# TASK REQUIREMENTS
Scan the entries below for the word "load" and copy every line where it turns up.

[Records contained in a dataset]
=== Begin Enclosure ===

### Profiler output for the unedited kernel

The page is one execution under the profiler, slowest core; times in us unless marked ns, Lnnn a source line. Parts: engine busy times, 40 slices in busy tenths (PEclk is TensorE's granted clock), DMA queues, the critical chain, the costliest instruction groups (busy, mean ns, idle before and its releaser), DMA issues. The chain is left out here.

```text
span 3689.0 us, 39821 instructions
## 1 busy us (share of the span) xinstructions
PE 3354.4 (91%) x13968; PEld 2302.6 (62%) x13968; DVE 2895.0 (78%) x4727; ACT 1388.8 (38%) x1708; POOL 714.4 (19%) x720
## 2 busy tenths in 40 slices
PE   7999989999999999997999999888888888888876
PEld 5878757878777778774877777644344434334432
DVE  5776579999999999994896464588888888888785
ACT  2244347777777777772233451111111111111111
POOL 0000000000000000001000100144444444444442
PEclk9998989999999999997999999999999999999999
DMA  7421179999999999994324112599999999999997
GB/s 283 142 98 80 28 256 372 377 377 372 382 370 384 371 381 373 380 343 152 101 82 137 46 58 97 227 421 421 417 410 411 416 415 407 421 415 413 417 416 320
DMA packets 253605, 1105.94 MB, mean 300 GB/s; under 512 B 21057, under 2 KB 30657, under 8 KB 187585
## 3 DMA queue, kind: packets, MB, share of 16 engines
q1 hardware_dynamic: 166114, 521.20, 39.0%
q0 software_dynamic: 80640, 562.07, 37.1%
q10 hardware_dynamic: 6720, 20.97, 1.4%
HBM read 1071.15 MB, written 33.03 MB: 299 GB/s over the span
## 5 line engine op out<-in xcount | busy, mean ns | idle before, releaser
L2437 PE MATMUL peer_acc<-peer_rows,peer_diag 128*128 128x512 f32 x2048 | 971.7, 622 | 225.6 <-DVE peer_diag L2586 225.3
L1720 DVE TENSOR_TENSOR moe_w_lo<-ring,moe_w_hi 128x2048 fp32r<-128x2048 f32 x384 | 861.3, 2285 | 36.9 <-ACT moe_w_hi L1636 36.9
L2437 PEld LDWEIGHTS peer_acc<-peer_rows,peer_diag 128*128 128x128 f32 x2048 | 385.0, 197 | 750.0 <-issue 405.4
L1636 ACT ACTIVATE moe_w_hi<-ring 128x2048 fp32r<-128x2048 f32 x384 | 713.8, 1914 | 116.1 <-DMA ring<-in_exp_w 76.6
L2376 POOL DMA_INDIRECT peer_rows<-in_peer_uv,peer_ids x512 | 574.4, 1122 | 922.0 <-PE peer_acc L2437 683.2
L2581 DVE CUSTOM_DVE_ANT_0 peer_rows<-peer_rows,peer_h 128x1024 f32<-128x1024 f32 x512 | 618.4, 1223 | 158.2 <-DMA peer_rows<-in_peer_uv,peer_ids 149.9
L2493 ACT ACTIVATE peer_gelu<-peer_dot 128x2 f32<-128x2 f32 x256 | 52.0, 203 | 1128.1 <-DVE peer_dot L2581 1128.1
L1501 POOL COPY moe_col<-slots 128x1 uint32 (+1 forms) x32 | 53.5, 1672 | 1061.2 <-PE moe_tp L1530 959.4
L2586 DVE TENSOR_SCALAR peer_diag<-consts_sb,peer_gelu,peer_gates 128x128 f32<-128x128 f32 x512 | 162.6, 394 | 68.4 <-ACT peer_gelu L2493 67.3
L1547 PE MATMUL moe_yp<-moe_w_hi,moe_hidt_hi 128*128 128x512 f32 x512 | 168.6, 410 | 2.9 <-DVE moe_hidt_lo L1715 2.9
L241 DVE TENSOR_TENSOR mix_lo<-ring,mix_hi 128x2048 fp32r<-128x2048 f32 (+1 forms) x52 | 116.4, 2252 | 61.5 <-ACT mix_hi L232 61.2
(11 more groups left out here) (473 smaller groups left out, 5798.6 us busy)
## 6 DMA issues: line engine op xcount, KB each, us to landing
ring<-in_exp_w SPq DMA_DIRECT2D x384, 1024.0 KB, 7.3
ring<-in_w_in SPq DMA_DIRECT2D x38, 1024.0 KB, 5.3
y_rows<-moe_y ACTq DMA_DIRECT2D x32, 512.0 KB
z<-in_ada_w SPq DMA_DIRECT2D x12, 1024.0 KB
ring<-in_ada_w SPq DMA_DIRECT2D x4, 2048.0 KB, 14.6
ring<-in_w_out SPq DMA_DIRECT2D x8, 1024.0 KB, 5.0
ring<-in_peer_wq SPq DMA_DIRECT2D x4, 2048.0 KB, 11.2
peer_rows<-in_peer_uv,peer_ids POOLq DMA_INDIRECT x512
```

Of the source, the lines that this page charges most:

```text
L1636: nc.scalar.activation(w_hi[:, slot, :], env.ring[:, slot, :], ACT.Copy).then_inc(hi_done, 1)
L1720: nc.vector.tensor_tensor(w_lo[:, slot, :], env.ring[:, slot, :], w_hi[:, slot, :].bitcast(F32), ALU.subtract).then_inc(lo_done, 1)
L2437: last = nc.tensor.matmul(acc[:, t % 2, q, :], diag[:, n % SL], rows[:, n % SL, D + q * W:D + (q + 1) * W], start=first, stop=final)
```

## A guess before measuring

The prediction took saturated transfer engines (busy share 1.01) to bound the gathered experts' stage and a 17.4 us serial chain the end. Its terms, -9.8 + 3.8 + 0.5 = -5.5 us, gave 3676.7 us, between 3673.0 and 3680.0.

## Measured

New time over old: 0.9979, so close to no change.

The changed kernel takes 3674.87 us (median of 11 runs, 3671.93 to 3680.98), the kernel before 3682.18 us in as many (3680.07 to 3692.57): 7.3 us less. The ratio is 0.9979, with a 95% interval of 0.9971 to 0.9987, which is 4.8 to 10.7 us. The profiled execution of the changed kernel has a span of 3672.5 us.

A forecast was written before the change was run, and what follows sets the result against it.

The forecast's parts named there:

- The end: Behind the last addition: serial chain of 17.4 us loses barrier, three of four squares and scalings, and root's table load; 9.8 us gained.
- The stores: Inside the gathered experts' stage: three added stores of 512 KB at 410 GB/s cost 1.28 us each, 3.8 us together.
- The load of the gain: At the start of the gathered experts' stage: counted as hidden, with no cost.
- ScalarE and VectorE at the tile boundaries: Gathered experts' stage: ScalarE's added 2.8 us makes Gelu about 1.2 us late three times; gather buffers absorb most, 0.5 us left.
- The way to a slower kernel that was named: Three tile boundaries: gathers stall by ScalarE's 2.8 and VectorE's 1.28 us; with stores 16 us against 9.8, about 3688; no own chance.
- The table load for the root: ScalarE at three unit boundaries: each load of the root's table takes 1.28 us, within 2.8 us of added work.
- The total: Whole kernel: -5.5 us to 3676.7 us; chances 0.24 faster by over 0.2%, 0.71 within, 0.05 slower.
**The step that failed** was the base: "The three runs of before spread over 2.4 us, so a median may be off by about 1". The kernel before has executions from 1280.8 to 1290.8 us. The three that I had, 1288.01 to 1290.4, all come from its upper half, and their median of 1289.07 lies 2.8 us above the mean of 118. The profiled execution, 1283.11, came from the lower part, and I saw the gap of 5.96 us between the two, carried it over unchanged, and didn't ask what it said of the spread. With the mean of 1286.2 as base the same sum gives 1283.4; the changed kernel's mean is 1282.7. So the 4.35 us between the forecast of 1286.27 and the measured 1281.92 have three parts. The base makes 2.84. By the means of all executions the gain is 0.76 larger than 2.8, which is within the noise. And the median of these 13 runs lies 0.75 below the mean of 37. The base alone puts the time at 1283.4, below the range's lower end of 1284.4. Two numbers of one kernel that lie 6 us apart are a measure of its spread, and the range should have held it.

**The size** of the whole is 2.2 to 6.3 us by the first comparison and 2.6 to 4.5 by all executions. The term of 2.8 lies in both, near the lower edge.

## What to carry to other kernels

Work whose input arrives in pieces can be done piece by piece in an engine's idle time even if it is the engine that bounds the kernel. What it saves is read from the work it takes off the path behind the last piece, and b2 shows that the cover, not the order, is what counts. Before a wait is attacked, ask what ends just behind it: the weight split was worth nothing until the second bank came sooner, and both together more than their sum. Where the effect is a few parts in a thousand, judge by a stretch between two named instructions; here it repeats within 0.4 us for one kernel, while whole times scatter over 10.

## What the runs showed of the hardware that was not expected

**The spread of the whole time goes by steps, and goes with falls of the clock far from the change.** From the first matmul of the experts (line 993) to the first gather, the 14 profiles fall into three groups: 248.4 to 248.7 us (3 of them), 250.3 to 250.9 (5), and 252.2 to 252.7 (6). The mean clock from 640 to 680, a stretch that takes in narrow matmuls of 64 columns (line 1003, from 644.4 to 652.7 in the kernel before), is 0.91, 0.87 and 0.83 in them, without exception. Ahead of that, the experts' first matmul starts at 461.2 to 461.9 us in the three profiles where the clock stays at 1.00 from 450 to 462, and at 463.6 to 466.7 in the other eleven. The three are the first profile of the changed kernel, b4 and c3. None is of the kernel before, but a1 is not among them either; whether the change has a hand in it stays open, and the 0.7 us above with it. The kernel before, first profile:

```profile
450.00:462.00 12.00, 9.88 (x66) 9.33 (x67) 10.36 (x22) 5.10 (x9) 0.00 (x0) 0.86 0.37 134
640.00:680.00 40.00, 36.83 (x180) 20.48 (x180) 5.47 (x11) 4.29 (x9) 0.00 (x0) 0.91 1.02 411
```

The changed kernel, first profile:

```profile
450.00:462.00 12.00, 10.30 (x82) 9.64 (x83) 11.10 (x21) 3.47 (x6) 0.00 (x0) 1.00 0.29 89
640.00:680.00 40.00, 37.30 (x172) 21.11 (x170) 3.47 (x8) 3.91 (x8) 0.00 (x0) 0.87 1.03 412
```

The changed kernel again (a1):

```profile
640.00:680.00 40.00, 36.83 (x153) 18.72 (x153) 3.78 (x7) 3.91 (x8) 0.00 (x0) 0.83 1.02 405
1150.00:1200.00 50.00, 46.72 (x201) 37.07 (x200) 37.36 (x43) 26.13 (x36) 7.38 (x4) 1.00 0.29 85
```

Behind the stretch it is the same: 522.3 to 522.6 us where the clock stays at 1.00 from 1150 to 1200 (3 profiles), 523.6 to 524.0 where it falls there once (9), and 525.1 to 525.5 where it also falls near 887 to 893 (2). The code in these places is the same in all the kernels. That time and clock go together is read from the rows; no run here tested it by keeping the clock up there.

=== End Enclosure ===

# RESULT
- The end: Behind the last addition: serial chain of 17.4 us loses barrier, three of four squares and scalings, and root's table load; 9.8 us gained.
- The load of the gain: At the start of the gathered experts' stage: counted as hidden, with no cost.
- The table load for the root: ScalarE at three unit boundaries: each load of the root's table takes 1.28 us, within 2.8 us of added work.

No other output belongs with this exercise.